— Recorded data —

□ □ □ □

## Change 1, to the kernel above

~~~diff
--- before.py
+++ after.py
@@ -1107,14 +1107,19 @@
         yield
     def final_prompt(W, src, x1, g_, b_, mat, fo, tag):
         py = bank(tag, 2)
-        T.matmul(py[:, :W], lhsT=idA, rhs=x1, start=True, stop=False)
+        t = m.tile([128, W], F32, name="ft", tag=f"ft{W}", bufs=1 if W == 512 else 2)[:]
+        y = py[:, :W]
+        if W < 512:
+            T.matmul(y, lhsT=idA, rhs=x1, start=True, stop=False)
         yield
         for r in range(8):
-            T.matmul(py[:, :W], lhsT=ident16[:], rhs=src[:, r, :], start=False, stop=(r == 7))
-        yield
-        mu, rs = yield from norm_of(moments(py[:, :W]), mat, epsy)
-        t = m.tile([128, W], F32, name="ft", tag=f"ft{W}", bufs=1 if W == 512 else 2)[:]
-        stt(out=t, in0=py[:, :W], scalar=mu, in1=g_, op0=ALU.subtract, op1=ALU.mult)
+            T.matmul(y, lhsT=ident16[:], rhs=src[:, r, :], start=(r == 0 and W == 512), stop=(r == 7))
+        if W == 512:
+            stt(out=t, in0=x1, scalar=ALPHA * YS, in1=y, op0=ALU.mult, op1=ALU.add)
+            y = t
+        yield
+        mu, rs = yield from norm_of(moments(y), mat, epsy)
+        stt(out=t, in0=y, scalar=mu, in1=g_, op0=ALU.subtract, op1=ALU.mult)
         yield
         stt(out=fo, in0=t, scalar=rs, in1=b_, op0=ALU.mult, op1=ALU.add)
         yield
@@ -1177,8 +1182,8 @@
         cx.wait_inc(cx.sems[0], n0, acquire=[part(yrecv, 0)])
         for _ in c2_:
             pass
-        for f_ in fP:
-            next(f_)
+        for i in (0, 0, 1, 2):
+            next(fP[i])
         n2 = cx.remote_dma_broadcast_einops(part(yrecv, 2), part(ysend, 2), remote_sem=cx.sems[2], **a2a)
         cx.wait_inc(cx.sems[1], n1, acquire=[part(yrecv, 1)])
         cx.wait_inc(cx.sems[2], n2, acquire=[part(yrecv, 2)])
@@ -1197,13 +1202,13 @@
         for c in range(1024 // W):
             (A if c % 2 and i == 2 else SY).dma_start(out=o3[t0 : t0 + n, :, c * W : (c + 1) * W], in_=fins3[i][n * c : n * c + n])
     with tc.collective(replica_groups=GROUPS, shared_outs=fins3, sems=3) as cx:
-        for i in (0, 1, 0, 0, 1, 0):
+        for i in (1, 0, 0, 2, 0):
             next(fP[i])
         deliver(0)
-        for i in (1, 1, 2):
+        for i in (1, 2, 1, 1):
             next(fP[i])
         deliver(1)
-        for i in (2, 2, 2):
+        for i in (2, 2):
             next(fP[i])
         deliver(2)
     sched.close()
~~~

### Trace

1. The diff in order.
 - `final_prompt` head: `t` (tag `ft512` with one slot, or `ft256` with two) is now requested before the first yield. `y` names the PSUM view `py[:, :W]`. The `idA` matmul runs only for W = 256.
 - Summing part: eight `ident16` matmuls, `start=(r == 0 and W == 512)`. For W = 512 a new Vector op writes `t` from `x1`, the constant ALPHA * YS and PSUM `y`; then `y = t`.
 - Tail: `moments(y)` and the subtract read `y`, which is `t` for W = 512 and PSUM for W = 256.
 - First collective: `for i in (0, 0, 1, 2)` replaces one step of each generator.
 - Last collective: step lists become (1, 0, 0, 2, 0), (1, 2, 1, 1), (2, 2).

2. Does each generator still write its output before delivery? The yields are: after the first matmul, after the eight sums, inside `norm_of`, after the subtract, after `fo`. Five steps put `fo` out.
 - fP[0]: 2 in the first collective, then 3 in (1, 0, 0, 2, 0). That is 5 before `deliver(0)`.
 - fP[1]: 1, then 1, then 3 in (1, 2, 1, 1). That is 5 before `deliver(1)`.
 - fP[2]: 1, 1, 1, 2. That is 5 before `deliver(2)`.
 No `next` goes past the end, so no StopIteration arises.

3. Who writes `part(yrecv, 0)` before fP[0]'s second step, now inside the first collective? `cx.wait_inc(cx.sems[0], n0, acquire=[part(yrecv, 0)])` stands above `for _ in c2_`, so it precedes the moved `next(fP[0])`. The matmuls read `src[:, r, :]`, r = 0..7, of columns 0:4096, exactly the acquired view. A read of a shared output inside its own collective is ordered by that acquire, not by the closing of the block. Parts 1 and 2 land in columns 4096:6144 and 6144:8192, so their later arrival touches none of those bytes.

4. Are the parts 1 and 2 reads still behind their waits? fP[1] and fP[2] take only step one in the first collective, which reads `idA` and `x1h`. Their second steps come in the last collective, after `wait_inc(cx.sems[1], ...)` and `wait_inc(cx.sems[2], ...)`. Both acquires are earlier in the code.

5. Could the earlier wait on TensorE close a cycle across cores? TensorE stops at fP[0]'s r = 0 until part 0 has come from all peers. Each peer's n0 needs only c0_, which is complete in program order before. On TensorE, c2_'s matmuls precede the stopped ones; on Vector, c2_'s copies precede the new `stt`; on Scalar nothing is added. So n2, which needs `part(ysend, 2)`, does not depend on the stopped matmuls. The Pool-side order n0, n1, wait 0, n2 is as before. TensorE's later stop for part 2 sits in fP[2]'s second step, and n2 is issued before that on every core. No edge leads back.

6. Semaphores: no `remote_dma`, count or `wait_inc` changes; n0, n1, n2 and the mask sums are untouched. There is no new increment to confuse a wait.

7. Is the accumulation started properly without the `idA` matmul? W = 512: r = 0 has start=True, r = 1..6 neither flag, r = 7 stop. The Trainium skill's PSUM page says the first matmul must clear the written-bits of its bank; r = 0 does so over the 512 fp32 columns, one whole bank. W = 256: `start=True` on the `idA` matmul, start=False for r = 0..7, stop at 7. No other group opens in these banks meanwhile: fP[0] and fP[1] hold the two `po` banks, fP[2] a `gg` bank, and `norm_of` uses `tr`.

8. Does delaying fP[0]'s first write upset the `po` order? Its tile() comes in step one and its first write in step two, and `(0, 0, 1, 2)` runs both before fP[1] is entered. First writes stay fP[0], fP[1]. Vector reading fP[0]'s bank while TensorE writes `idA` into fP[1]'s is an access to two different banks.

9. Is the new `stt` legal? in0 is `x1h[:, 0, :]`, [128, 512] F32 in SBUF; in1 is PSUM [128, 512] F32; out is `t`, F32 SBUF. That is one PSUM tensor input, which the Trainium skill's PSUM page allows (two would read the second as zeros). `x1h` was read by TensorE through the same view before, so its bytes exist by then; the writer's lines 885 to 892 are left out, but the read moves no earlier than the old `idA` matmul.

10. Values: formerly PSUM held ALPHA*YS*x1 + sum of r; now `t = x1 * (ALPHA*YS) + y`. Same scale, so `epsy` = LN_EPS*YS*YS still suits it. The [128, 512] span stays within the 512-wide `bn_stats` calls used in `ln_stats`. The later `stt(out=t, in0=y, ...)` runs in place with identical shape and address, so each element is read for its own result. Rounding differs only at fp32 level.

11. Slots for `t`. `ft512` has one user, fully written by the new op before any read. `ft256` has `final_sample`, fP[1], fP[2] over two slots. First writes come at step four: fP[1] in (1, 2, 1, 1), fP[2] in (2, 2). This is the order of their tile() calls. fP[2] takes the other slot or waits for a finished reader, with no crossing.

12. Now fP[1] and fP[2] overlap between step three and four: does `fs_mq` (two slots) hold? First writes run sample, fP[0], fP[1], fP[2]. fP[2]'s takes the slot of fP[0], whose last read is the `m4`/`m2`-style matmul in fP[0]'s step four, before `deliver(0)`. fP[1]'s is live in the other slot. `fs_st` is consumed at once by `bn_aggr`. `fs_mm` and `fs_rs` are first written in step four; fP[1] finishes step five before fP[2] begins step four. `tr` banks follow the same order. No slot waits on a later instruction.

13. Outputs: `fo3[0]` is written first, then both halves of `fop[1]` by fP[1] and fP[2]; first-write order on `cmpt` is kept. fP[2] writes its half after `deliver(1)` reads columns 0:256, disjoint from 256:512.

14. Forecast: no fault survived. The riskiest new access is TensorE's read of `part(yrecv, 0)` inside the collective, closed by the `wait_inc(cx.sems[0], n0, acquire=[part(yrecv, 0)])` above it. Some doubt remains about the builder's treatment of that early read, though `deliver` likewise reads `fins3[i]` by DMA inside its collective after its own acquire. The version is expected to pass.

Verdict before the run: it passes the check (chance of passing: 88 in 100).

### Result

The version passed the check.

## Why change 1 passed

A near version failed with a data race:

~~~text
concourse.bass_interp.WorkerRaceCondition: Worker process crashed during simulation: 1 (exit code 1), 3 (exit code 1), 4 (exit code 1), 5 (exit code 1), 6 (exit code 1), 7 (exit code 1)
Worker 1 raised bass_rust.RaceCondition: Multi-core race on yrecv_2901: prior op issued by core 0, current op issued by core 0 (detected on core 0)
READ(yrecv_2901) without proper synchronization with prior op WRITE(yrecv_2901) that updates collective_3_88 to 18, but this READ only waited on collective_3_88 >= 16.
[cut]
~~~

□ □ □ □

— Task to complete —
Your answer should consist of each line of the data above in which the word "lhsT" occurs.

— Result of this task —
-        T.matmul(py[:, :W], lhsT=idA, rhs=x1, start=True, stop=False)
+            T.matmul(y, lhsT=idA, rhs=x1, start=True, stop=False)
-            T.matmul(py[:, :W], lhsT=ident16[:], rhs=src[:, r, :], start=False, stop=(r == 7))
+            T.matmul(y, lhsT=ident16[:], rhs=src[:, r, :], start=(r == 0 and W == 512), stop=(r == 7))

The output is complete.